■ DIRECTIONS FOR THIS TASK
Check each line of the listing below for the string "Activation", then copy every line that has it.

■ PROVIDED RECORDS
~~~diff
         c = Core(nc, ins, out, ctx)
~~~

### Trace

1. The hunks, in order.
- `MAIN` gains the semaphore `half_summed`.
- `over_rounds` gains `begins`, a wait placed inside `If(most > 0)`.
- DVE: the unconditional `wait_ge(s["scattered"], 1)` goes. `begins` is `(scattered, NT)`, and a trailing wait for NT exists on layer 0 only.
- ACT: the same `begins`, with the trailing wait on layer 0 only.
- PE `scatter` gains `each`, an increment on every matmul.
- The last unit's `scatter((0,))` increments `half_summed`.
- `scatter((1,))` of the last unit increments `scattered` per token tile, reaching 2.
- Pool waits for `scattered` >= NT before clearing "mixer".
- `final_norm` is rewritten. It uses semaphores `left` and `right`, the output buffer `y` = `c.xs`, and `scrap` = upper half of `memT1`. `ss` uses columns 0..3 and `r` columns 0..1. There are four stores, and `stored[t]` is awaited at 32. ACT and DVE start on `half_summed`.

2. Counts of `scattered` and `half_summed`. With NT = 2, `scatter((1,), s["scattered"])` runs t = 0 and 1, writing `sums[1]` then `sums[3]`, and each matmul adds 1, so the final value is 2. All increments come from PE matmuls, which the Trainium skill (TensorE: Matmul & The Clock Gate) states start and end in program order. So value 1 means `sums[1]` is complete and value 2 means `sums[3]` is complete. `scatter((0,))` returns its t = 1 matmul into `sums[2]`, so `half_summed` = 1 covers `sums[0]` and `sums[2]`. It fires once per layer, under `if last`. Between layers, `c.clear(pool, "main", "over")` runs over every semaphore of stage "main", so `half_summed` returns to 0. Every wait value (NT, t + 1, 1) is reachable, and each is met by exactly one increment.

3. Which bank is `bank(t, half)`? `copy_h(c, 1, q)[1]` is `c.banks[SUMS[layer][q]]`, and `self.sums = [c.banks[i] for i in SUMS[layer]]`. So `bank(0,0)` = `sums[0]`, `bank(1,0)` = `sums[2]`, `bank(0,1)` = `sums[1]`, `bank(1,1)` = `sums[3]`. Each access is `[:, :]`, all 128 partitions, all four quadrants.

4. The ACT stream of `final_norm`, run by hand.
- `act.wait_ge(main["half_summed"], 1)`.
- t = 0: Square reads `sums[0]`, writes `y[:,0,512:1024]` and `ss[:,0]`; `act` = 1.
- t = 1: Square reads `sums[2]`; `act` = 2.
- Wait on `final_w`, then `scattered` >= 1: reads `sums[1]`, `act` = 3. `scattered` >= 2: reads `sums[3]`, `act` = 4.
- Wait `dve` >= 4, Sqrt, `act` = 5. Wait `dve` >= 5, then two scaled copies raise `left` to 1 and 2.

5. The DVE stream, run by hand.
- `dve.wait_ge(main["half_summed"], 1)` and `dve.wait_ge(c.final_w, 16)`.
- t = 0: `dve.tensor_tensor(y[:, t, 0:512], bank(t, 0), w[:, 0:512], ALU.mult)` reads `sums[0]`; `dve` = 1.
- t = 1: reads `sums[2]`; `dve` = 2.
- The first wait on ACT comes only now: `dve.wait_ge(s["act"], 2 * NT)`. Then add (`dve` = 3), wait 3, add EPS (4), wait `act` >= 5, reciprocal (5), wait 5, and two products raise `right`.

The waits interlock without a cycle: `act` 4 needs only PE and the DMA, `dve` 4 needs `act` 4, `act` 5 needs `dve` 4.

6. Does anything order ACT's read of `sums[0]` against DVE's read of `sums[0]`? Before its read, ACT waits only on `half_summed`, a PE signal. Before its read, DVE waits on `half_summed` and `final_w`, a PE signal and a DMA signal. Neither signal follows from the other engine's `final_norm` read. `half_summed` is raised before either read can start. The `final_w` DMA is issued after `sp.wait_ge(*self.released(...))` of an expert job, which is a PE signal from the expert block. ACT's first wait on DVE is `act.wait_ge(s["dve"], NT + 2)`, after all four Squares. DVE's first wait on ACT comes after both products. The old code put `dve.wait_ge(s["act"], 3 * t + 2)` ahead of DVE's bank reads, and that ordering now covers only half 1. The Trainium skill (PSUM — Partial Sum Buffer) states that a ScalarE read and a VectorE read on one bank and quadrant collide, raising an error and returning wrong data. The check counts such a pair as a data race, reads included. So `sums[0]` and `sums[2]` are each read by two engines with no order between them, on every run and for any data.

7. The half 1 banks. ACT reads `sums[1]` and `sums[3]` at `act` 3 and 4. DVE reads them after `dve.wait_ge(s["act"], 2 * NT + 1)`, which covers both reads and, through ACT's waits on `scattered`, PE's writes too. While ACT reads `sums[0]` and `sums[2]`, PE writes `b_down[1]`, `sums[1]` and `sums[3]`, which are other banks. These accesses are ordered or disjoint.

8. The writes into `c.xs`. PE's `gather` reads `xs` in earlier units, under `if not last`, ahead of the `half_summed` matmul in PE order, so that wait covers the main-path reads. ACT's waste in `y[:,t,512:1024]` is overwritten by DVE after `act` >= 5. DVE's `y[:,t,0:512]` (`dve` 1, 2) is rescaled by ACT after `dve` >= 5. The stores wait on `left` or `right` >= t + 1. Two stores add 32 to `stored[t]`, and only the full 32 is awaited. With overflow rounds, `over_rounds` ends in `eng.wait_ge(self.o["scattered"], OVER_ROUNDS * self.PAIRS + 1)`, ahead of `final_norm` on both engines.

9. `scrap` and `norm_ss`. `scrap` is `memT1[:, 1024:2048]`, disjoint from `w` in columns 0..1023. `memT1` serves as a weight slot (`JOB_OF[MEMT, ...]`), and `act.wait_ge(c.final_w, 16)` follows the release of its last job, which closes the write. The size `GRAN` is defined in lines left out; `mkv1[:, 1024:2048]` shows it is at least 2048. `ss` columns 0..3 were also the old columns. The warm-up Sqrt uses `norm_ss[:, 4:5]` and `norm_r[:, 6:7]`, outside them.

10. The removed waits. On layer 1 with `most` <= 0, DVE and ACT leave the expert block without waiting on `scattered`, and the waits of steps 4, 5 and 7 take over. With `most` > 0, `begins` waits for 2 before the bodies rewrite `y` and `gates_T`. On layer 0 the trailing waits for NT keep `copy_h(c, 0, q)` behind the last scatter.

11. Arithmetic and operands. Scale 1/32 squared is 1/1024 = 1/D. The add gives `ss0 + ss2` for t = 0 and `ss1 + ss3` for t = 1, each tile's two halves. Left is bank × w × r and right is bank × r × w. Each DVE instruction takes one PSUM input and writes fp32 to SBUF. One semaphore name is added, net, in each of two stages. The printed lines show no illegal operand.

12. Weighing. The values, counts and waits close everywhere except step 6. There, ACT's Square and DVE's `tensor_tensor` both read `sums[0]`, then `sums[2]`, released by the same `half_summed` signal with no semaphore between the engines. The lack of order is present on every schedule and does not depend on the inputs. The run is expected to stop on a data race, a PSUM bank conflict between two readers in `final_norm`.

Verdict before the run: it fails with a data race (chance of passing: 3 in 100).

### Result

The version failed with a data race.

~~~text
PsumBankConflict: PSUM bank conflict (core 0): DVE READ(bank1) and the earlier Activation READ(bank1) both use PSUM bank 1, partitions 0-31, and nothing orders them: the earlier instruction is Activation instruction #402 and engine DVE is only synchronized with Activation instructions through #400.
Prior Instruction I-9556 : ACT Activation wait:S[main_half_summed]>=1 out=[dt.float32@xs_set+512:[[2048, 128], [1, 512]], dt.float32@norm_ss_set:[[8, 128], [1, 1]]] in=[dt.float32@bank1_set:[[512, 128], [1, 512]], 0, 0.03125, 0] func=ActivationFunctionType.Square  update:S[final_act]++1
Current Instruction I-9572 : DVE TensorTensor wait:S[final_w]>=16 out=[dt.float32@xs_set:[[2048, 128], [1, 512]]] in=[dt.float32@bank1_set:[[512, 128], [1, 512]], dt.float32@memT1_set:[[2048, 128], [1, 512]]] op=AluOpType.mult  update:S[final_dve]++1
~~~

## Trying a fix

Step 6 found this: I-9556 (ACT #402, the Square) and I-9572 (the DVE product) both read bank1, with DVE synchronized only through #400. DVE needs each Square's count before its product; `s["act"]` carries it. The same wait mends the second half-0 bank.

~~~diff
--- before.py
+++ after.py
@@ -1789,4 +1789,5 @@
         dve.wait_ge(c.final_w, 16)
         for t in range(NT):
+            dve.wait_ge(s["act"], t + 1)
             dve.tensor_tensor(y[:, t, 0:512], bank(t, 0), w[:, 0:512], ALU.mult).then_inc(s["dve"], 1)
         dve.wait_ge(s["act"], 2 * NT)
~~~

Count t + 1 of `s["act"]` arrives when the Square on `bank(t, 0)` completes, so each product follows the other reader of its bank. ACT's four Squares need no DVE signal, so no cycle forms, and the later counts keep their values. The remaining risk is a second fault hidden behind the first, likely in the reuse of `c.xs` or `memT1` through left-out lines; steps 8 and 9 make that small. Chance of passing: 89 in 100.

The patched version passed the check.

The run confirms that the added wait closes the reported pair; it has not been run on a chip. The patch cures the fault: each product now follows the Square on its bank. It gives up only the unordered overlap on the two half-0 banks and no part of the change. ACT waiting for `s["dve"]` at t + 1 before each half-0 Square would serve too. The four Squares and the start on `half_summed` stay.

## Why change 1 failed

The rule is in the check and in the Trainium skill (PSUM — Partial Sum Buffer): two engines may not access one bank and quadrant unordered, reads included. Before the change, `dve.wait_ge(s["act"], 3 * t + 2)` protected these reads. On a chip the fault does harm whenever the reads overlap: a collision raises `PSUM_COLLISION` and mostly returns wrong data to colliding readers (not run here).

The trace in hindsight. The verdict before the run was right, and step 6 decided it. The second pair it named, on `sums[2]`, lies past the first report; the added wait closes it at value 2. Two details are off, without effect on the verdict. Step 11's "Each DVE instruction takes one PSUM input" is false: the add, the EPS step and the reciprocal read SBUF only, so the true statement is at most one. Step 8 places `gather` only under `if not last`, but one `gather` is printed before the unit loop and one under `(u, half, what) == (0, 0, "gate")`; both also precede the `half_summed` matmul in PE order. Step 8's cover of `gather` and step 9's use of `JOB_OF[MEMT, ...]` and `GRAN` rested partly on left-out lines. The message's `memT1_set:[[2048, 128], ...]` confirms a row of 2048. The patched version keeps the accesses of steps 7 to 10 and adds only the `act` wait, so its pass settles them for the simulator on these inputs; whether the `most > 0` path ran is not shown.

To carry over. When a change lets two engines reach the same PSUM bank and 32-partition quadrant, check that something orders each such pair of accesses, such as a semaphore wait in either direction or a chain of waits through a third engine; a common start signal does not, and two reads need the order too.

■ PROBLEM SOLUTION
PsumBankConflict: PSUM bank conflict (core 0): DVE READ(bank1) and the earlier Activation READ(bank1) both use PSUM bank 1, partitions 0-31, and nothing orders them: the earlier instruction is Activation instruction #402 and engine DVE is only synchronized with Activation instructions through #400.
Prior Instruction I-9556 : ACT Activation wait:S[main_half_summed]>=1 out=[dt.float32@xs_set+512:[[2048, 128], [1, 512]], dt.float32@norm_ss_set:[[8, 128], [1, 1]]] in=[dt.float32@bank1_set:[[512, 128], [1, 512]], 0, 0.03125, 0] func=ActivationFunctionType.Square  update:S[final_act]++1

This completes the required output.